Your task >> Emit only the lines from the line containing "g_mix: float32 [2, 1024]" through the last line of the entries, unchanged.

Information supplied >>
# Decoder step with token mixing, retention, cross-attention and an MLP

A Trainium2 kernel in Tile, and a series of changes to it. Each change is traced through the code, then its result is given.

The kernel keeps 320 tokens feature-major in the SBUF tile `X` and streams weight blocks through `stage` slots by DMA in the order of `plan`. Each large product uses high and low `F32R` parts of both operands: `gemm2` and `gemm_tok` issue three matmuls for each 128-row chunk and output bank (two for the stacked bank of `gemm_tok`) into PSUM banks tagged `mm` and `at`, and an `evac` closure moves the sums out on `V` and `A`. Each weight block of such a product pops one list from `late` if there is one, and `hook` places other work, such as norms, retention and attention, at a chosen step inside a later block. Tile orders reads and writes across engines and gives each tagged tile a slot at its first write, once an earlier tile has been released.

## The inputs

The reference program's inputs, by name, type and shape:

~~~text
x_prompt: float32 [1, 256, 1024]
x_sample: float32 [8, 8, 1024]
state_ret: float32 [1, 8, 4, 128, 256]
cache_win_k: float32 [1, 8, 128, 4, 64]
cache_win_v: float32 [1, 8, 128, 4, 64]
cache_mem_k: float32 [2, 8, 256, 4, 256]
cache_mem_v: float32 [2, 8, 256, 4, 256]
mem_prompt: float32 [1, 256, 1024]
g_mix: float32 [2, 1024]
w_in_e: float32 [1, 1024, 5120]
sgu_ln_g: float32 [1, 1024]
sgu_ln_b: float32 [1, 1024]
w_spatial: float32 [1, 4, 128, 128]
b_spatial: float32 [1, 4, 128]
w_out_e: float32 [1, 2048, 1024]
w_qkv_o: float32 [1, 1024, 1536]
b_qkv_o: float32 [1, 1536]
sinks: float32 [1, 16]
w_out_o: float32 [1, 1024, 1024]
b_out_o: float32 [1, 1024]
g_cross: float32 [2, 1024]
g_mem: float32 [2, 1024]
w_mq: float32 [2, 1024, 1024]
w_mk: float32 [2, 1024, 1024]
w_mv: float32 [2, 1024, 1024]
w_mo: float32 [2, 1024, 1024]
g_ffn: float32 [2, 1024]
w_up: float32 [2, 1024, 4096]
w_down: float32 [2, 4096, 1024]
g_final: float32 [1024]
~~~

Task output >>
g_mix: float32 [2, 1024]
w_in_e: float32 [1, 1024, 5120]
sgu_ln_g: float32 [1, 1024]
sgu_ln_b: float32 [1, 1024]
w_spatial: float32 [1, 4, 128, 128]
b_spatial: float32 [1, 4, 128]
w_out_e: float32 [1, 2048, 1024]
w_qkv_o: float32 [1, 1024, 1536]
b_qkv_o: float32 [1, 1536]
sinks: float32 [1, 16]
w_out_o: float32 [1, 1024, 1024]
b_out_o: float32 [1, 1024]
g_cross: float32 [2, 1024]
g_mem: float32 [2, 1024]
w_mq: float32 [2, 1024, 1024]
w_mk: float32 [2, 1024, 1024]
w_mv: float32 [2, 1024, 1024]
w_mo: float32 [2, 1024, 1024]
g_ffn: float32 [2, 1024]
w_up: float32 [2, 1024, 4096]
w_down: float32 [2, 4096, 1024]
g_final: float32 [1024]
~~~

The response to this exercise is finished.